§ **Saved data entries**
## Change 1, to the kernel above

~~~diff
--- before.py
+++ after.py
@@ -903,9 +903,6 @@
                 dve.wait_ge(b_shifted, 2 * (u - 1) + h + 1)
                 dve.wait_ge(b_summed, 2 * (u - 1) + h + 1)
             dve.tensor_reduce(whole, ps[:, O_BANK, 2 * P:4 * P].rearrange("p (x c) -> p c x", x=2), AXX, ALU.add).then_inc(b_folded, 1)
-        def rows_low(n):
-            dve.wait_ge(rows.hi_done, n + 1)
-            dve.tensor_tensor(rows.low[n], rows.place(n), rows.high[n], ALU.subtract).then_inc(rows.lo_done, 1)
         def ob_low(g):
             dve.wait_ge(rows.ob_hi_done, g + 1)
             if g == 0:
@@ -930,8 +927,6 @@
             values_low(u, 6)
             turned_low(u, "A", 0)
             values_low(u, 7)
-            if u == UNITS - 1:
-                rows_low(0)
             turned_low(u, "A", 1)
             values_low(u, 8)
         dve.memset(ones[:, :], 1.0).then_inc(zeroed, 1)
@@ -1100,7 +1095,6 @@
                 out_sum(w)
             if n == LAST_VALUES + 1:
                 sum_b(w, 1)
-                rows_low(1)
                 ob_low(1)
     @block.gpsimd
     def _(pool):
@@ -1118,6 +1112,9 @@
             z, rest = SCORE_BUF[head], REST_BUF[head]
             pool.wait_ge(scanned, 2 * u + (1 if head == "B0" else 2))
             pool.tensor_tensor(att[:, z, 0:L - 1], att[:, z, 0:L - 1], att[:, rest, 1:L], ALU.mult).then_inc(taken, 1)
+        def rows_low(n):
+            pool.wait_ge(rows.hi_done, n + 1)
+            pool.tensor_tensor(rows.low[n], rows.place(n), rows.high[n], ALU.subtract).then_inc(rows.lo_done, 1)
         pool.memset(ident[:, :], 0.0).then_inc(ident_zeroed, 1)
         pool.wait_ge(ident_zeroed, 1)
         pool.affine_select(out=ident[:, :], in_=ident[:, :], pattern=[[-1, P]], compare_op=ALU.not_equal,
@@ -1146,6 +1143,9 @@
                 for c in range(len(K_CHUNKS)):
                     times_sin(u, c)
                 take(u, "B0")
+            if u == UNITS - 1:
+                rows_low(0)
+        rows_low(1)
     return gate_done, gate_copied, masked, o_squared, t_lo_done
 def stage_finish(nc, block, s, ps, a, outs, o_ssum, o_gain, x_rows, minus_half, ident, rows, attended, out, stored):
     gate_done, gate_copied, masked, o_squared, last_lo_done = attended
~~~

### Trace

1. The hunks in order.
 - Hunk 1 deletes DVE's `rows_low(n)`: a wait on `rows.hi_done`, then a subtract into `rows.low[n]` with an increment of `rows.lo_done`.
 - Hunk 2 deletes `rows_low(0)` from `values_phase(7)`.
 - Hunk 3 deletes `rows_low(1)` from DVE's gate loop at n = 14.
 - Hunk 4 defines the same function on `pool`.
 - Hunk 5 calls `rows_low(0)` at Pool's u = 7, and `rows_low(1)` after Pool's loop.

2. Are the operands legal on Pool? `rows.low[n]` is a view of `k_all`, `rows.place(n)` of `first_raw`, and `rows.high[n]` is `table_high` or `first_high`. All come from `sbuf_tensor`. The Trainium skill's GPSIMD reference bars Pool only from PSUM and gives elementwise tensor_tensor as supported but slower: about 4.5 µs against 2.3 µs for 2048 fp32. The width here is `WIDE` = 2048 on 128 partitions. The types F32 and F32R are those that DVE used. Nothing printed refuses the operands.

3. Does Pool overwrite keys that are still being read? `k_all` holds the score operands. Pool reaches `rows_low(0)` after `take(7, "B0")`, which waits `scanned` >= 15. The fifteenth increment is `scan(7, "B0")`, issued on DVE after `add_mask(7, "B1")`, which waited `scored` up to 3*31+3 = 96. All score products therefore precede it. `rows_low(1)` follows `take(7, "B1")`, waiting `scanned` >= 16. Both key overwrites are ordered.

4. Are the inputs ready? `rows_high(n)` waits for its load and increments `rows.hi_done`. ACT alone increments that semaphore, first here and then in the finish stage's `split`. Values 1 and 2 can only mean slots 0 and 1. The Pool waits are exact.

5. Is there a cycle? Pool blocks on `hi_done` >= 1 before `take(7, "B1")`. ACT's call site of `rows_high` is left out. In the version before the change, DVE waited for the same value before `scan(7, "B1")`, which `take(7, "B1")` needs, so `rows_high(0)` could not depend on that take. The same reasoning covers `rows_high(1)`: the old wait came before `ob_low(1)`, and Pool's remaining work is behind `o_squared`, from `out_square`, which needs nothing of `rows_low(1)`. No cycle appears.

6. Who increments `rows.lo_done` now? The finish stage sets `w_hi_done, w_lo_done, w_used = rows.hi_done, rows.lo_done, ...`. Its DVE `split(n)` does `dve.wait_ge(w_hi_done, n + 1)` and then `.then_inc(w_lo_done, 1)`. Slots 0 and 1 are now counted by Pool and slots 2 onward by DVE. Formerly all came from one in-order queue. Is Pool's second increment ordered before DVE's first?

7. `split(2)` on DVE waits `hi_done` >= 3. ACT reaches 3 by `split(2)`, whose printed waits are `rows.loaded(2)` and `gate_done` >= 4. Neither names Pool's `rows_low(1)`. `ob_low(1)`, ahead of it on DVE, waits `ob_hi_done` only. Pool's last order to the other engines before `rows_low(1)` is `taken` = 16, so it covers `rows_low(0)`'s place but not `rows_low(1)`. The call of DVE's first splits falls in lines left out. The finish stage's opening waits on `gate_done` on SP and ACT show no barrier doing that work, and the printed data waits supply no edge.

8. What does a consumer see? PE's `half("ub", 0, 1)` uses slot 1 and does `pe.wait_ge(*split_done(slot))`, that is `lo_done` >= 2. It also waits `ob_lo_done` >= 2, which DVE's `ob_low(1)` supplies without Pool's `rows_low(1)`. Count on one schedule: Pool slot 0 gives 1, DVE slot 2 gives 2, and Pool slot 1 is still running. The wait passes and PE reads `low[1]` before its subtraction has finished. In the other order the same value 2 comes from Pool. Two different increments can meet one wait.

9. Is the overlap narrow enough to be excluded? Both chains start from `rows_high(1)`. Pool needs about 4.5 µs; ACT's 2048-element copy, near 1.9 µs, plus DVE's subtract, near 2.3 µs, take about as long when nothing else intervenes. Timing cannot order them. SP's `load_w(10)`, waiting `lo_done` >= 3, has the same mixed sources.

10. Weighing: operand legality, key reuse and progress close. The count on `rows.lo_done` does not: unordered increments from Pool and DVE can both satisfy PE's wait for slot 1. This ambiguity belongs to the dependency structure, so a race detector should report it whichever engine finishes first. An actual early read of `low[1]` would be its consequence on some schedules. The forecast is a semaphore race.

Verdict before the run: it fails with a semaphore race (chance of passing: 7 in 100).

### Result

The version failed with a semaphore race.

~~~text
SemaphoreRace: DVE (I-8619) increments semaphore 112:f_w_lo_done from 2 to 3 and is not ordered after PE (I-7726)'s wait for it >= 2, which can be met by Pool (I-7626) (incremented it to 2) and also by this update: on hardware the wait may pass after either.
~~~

§ **TASK OBJECTIVE**
Copy out the lines above exactly, beginning at the one that contains "5. Is there" and ending at the one that contains "6. Who increments".

§ **SOLUTION FOR THIS TASK**
5. Is there a cycle? Pool blocks on `hi_done` >= 1 before `take(7, "B1")`. ACT's call site of `rows_high` is left out. In the version before the change, DVE waited for the same value before `scan(7, "B1")`, which `take(7, "B1")` needs, so `rows_high(0)` could not depend on that take. The same reasoning covers `rows_high(1)`: the old wait came before `ob_low(1)`, and Pool's remaining work is behind `o_squared`, from `out_square`, which needs nothing of `rows_low(1)`. No cycle appears.

6. Who increments `rows.lo_done` now? The finish stage sets `w_hi_done, w_lo_done, w_used = rows.hi_done, rows.lo_done, ...`. Its DVE `split(n)` does `dve.wait_ge(w_hi_done, n + 1)` and then `.then_inc(w_lo_done, 1)`. Slots 0 and 1 are now counted by Pool and slots 2 onward by DVE. Formerly all came from one in-order queue. Is Pool's second increment ordered before DVE's first?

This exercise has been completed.